▶ _Action item_
Begin with the first line of the entries below and reproduce each line exactly, ending with the line that holds "for _name, _n".

Data items:
• • • •

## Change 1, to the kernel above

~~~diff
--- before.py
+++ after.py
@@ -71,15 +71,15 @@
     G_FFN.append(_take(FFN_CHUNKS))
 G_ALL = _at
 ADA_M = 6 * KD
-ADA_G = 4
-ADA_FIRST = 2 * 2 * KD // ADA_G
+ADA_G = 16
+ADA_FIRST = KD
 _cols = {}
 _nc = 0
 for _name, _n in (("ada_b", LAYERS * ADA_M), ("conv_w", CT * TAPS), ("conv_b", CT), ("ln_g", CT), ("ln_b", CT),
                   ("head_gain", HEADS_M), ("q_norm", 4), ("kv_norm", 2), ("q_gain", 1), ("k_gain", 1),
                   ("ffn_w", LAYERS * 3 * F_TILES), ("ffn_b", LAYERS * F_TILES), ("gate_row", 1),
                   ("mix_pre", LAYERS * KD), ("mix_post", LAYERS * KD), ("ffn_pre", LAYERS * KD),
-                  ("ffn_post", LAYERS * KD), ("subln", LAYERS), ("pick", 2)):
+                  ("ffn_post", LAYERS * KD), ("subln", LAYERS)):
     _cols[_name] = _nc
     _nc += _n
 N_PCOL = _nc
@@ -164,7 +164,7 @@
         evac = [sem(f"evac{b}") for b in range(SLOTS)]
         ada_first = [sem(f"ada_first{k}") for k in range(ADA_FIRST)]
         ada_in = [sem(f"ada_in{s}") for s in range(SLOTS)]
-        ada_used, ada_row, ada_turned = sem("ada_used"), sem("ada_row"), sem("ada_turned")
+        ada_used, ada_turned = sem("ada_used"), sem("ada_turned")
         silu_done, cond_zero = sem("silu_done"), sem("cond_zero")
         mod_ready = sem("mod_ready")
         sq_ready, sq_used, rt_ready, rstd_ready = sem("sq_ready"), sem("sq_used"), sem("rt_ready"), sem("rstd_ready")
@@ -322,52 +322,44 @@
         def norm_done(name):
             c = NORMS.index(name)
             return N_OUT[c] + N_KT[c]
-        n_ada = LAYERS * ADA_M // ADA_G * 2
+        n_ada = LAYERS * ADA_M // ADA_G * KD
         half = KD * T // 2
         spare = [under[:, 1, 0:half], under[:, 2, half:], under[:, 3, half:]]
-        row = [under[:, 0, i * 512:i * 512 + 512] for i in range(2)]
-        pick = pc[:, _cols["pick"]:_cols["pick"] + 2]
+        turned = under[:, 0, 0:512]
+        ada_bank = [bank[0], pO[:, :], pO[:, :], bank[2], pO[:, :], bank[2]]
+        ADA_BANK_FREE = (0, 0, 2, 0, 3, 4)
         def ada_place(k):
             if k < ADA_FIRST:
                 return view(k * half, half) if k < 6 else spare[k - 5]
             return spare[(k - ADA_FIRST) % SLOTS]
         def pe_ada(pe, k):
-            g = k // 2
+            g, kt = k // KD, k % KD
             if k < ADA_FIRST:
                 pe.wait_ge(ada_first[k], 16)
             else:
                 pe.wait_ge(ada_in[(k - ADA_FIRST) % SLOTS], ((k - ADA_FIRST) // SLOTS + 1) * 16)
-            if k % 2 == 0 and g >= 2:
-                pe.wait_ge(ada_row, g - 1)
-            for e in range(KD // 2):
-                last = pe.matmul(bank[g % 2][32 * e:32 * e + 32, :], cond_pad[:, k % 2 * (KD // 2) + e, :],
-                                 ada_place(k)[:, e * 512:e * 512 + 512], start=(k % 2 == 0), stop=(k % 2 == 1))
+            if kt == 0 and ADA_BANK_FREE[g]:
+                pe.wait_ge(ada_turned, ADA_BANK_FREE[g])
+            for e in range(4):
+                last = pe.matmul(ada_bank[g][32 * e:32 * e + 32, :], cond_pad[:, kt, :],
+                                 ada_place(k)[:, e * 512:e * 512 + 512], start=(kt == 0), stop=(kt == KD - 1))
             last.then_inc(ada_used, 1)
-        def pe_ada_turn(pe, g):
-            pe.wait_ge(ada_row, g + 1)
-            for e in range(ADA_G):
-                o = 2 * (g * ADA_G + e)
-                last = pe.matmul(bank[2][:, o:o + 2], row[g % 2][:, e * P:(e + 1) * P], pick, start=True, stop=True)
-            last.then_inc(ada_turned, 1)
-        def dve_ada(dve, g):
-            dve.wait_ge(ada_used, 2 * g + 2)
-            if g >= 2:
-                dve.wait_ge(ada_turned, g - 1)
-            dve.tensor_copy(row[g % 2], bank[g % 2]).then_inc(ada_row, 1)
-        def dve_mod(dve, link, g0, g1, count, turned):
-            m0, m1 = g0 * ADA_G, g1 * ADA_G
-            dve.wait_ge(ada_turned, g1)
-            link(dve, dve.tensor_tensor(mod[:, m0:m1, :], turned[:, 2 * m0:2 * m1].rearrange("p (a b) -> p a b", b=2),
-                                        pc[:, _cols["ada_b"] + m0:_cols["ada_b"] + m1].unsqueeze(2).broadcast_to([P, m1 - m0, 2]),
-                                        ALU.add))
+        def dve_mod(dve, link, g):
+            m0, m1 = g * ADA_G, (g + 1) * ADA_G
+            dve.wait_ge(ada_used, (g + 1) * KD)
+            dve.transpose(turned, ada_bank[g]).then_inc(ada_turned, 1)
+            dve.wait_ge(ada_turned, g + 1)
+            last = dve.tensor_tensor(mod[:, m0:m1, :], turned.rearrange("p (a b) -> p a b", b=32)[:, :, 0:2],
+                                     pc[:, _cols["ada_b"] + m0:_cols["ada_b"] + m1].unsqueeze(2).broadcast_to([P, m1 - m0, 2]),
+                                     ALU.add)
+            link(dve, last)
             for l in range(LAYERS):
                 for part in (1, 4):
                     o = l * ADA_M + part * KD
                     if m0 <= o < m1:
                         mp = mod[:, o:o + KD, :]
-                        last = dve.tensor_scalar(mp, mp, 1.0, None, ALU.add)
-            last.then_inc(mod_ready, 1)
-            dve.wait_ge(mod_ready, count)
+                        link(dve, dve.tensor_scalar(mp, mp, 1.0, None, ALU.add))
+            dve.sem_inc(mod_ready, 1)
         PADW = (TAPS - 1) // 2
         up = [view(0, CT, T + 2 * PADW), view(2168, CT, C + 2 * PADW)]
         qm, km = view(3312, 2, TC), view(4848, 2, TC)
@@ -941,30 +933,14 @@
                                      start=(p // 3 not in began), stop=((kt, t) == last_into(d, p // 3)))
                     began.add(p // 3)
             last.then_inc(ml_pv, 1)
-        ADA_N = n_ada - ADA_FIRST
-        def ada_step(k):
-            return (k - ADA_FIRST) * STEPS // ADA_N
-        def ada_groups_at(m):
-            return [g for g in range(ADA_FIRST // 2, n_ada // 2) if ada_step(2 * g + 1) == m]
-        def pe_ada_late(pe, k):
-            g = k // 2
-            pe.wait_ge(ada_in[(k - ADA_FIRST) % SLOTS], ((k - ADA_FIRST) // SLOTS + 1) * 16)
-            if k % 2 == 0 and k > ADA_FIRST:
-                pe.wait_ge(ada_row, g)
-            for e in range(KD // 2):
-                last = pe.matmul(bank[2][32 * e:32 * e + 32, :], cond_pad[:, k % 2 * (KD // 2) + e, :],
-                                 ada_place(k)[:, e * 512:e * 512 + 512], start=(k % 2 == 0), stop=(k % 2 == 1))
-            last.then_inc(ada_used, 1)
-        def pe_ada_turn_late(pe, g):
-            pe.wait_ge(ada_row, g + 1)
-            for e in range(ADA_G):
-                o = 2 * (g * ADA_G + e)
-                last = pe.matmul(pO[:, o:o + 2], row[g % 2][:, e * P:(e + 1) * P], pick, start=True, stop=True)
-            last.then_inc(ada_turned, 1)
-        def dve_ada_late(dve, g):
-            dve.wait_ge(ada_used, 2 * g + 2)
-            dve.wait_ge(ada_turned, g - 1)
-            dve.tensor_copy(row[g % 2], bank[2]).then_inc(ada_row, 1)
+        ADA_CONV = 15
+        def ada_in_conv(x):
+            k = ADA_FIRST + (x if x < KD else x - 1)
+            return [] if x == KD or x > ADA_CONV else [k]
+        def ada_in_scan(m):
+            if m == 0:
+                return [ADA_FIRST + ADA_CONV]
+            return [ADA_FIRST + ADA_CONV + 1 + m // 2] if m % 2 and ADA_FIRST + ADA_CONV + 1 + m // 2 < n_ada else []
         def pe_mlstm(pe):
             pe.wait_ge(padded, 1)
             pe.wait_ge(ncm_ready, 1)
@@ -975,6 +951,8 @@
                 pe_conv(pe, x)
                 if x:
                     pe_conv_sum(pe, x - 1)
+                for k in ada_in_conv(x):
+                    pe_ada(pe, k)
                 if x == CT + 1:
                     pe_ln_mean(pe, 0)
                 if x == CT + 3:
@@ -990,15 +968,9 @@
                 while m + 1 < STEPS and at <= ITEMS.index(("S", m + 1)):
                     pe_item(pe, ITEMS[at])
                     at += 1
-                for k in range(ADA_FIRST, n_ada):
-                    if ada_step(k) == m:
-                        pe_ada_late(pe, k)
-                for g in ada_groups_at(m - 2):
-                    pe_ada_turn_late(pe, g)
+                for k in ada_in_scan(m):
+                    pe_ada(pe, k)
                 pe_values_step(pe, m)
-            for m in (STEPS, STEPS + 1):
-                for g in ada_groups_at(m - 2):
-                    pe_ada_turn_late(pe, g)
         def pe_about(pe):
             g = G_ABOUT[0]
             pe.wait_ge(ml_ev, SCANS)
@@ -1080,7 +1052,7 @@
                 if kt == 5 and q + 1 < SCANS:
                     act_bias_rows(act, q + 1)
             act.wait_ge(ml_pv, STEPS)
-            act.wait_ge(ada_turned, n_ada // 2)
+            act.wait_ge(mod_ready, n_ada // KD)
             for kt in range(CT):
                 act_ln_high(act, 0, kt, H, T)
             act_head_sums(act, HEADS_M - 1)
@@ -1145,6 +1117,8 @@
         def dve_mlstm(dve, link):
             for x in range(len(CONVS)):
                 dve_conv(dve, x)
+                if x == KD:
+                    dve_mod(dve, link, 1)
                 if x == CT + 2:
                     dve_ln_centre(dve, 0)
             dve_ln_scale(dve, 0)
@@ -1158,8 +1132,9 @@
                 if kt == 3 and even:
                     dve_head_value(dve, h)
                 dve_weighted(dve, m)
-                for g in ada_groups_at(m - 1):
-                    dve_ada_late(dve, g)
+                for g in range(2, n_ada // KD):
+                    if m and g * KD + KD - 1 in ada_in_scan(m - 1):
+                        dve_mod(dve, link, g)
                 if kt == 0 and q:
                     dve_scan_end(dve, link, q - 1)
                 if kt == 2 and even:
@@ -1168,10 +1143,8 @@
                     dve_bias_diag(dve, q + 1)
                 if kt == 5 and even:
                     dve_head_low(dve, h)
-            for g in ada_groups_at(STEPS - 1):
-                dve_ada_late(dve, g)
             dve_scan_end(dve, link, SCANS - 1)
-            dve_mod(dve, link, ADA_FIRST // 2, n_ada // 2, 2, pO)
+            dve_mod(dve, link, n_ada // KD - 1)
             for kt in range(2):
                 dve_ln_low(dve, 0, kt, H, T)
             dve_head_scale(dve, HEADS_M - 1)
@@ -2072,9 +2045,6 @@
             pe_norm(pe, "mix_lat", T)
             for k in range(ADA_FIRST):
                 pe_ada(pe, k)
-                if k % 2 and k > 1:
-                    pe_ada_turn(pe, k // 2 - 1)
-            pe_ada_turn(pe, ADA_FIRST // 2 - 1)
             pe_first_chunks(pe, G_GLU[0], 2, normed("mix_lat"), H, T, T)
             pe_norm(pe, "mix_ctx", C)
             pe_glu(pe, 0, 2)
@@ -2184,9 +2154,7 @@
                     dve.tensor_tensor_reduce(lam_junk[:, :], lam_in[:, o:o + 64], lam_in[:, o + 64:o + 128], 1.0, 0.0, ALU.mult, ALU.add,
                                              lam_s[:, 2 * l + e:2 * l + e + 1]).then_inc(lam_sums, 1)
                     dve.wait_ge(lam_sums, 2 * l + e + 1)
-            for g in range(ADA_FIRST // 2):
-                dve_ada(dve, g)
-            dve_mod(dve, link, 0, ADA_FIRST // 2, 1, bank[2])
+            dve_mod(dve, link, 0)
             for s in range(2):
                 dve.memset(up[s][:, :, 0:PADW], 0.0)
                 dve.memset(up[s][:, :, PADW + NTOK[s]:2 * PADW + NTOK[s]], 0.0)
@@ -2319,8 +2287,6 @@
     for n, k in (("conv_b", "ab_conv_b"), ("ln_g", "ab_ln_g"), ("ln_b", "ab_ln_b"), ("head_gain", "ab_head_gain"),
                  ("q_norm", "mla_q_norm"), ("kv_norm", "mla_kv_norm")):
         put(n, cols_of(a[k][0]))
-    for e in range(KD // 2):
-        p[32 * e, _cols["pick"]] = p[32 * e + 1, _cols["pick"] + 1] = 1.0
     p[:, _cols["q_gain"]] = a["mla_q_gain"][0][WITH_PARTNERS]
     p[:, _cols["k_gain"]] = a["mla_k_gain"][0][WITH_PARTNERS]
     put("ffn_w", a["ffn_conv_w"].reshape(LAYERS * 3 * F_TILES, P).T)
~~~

• • • •

▶ _Exercise response_
## Change 1, to the kernel above

~~~diff
--- before.py
+++ after.py
@@ -71,15 +71,15 @@
     G_FFN.append(_take(FFN_CHUNKS))
 G_ALL = _at
 ADA_M = 6 * KD
-ADA_G = 4
-ADA_FIRST = 2 * 2 * KD // ADA_G
+ADA_G = 16
+ADA_FIRST = KD
 _cols = {}
 _nc = 0
 for _name, _n in (("ada_b", LAYERS * ADA_M), ("conv_w", CT * TAPS), ("conv_b", CT), ("ln_g", CT), ("ln_b", CT),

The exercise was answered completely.